-- Given information follows --

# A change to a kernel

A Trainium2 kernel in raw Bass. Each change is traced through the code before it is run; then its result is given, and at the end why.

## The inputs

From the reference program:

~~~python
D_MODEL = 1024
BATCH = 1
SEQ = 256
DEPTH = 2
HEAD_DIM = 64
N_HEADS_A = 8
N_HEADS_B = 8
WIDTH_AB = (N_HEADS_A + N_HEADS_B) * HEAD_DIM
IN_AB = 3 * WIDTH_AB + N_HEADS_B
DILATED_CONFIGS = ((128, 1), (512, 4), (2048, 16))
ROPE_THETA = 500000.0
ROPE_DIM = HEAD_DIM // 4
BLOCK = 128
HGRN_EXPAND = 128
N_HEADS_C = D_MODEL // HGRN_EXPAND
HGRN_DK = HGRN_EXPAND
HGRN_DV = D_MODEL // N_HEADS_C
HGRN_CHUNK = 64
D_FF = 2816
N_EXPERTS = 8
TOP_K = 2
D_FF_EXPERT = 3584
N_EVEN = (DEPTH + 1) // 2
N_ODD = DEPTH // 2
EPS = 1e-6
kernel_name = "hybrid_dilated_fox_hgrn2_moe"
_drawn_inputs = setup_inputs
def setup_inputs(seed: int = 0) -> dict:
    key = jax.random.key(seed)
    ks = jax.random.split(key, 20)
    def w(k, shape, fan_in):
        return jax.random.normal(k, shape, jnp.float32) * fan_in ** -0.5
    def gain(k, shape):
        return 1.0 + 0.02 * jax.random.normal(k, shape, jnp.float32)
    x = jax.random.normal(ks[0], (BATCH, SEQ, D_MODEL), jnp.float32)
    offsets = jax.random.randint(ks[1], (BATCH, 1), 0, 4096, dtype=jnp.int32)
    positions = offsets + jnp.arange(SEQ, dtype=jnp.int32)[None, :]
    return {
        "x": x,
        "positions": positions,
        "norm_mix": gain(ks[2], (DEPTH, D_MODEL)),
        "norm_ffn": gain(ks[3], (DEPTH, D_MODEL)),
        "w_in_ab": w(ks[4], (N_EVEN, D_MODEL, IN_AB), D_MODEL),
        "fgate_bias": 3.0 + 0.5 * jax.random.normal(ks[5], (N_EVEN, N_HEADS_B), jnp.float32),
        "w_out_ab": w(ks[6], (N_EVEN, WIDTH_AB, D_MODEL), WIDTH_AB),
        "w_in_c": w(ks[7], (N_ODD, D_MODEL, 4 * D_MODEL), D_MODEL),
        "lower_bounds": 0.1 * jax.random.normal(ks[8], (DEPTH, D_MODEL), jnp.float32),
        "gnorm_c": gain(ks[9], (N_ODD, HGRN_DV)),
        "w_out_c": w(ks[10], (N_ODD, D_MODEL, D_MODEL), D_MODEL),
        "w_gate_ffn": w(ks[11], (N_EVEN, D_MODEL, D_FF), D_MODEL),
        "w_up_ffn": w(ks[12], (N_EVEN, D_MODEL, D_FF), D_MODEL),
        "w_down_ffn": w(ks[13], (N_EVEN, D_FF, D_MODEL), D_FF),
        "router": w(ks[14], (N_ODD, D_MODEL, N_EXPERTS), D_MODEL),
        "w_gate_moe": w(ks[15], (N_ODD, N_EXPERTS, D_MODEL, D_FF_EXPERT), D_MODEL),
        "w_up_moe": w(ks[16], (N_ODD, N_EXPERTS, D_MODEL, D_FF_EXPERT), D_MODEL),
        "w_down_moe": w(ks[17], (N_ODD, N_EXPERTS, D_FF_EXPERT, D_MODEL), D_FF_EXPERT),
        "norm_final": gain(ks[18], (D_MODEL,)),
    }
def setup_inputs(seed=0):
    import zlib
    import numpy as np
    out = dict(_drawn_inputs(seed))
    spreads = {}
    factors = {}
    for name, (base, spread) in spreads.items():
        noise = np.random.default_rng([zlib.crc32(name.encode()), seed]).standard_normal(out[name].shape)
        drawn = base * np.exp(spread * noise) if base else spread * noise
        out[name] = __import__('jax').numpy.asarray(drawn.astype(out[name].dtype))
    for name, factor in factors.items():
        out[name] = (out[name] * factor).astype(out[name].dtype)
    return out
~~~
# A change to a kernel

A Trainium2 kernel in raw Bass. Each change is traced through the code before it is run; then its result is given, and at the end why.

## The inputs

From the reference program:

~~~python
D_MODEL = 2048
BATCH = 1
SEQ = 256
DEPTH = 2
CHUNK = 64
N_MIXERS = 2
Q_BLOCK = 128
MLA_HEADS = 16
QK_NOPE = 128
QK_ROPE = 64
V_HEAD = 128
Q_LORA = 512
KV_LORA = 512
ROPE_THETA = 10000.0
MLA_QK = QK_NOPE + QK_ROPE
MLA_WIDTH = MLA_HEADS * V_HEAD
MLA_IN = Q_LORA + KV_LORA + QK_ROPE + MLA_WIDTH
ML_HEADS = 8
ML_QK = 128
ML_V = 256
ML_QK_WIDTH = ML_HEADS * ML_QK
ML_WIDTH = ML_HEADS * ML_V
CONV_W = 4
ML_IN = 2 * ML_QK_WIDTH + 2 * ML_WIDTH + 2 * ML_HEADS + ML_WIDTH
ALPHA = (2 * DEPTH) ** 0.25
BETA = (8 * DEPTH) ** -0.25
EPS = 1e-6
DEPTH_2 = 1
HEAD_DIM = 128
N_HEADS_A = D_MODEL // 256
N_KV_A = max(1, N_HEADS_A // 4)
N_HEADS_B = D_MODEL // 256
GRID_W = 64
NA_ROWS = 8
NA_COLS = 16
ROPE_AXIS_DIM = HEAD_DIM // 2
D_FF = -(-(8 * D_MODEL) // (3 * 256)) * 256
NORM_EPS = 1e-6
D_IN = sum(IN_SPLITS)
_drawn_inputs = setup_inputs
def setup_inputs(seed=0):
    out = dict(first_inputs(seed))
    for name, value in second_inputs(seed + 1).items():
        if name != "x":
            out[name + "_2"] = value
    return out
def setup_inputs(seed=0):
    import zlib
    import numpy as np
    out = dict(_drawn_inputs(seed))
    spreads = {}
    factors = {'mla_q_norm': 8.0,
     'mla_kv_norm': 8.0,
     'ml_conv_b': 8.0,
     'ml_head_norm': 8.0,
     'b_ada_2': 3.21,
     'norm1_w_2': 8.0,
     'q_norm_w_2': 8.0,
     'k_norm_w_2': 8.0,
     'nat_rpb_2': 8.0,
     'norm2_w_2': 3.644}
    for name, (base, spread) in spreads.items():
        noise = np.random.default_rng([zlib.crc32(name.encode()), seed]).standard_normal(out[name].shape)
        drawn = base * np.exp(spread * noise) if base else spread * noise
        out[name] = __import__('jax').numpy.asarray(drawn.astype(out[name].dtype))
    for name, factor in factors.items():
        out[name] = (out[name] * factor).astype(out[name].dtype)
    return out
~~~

-- Given information concluded --

• _What is being asked_: Only the lines from the one with "MLA_QK = QK_NOPE + QK_ROPE" through the final line above belong in the answer, each reproduced word for word.

• _Expected answer_:
MLA_QK = QK_NOPE + QK_ROPE
MLA_WIDTH = MLA_HEADS * V_HEAD
MLA_IN = Q_LORA + KV_LORA + QK_ROPE + MLA_WIDTH
ML_HEADS = 8
ML_QK = 128
ML_V = 256
ML_QK_WIDTH = ML_HEADS * ML_QK
ML_WIDTH = ML_HEADS * ML_V
CONV_W = 4
ML_IN = 2 * ML_QK_WIDTH + 2 * ML_WIDTH + 2 * ML_HEADS + ML_WIDTH
ALPHA = (2 * DEPTH) ** 0.25
BETA = (8 * DEPTH) ** -0.25
EPS = 1e-6
DEPTH_2 = 1
HEAD_DIM = 128
N_HEADS_A = D_MODEL // 256
N_KV_A = max(1, N_HEADS_A // 4)
N_HEADS_B = D_MODEL // 256
GRID_W = 64
NA_ROWS = 8
NA_COLS = 16
ROPE_AXIS_DIM = HEAD_DIM // 2
D_FF = -(-(8 * D_MODEL) // (3 * 256)) * 256
NORM_EPS = 1e-6
D_IN = sum(IN_SPLITS)
_drawn_inputs = setup_inputs
def setup_inputs(seed=0):
    out = dict(first_inputs(seed))
    for name, value in second_inputs(seed + 1).items():
        if name != "x":
            out[name + "_2"] = value
    return out
def setup_inputs(seed=0):
    import zlib
    import numpy as np
    out = dict(_drawn_inputs(seed))
    spreads = {}
    factors = {'mla_q_norm': 8.0,
     'mla_kv_norm': 8.0,
     'ml_conv_b': 8.0,
     'ml_head_norm': 8.0,
     'b_ada_2': 3.21,
     'norm1_w_2': 8.0,
     'q_norm_w_2': 8.0,
     'k_norm_w_2': 8.0,
     'nat_rpb_2': 8.0,
     'norm2_w_2': 3.644}
    for name, (base, spread) in spreads.items():
        noise = np.random.default_rng([zlib.crc32(name.encode()), seed]).standard_normal(out[name].shape)
        drawn = base * np.exp(spread * noise) if base else spread * noise
        out[name] = __import__('jax').numpy.asarray(drawn.astype(out[name].dtype))
    for name, factor in factors.items():
        out[name] = (out[name] * factor).astype(out[name].dtype)
    return out
~~~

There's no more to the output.